**EXERCISE AIM**
Please return the lines below verbatim, beginning at the one that has "- A wait of" and stopping after the one that has "- Throwing 28", and add no other lines.

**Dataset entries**
============================================================
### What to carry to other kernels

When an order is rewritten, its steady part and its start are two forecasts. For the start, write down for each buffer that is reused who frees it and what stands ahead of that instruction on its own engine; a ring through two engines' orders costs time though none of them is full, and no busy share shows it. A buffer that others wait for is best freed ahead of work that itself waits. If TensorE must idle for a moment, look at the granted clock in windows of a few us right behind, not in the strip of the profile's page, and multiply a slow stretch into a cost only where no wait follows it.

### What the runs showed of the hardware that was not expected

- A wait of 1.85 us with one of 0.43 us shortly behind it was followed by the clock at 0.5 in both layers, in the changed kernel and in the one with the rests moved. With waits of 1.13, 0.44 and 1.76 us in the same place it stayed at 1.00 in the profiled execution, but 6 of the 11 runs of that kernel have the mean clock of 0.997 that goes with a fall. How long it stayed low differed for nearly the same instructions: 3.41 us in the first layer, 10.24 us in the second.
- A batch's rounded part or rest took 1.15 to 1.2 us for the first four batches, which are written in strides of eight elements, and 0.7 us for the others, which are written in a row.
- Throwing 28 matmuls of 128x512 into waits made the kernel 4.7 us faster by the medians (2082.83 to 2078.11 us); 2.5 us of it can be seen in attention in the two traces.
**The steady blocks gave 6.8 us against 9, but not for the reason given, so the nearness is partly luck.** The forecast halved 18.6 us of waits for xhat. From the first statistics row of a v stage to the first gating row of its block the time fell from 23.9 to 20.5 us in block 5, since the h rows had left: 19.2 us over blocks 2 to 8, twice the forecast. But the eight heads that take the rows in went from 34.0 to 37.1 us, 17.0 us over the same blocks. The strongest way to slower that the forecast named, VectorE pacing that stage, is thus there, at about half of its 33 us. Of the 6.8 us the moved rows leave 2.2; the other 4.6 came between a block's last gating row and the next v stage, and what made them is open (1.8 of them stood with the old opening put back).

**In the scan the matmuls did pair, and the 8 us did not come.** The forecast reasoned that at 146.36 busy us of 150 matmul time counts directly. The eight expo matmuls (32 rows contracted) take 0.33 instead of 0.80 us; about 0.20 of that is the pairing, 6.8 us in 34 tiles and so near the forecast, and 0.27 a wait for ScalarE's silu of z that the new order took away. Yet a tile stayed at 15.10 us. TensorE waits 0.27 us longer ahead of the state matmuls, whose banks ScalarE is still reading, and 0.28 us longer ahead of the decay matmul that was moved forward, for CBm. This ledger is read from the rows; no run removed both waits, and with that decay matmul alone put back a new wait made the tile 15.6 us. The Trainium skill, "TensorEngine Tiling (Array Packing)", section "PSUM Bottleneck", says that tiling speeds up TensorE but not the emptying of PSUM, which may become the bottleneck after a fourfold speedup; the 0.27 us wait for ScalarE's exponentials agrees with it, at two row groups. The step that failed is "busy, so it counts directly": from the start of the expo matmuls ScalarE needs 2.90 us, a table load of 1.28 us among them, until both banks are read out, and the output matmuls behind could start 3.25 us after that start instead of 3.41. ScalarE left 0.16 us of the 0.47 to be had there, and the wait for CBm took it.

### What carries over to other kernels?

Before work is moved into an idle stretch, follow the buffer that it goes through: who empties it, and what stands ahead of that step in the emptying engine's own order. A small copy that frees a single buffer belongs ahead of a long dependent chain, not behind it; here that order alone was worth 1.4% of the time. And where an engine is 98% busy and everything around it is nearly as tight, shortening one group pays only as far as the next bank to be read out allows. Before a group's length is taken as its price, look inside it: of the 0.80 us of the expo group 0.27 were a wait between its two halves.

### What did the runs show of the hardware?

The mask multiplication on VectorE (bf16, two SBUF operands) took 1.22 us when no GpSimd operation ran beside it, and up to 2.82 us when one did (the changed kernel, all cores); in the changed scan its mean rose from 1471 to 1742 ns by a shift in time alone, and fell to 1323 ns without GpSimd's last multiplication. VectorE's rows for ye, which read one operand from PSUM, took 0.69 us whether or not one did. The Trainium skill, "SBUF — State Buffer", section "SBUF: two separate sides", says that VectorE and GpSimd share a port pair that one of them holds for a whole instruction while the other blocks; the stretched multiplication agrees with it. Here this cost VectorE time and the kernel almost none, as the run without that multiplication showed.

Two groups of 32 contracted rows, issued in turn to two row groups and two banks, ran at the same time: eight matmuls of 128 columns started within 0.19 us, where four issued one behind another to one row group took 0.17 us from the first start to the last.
============================================================
**SOLUTION FOR THIS TASK**
- A wait of 1.85 us with one of 0.43 us shortly behind it was followed by the clock at 0.5 in both layers, in the changed kernel and in the one with the rests moved. With waits of 1.13, 0.44 and 1.76 us in the same place it stayed at 1.00 in the profiled execution, but 6 of the 11 runs of that kernel have the mean clock of 0.997 that goes with a fall. How long it stayed low differed for nearly the same instructions: 3.41 us in the first layer, 10.24 us in the second.
- A batch's rounded part or rest took 1.15 to 1.2 us for the first four batches, which are written in strides of eight elements, and 0.7 us for the others, which are written in a row.
- Throwing 28 matmuls of 128x512 into waits made the kernel 4.7 us faster by the medians (2082.83 to 2078.11 us); 2.5 us of it can be seen in attention in the two traces.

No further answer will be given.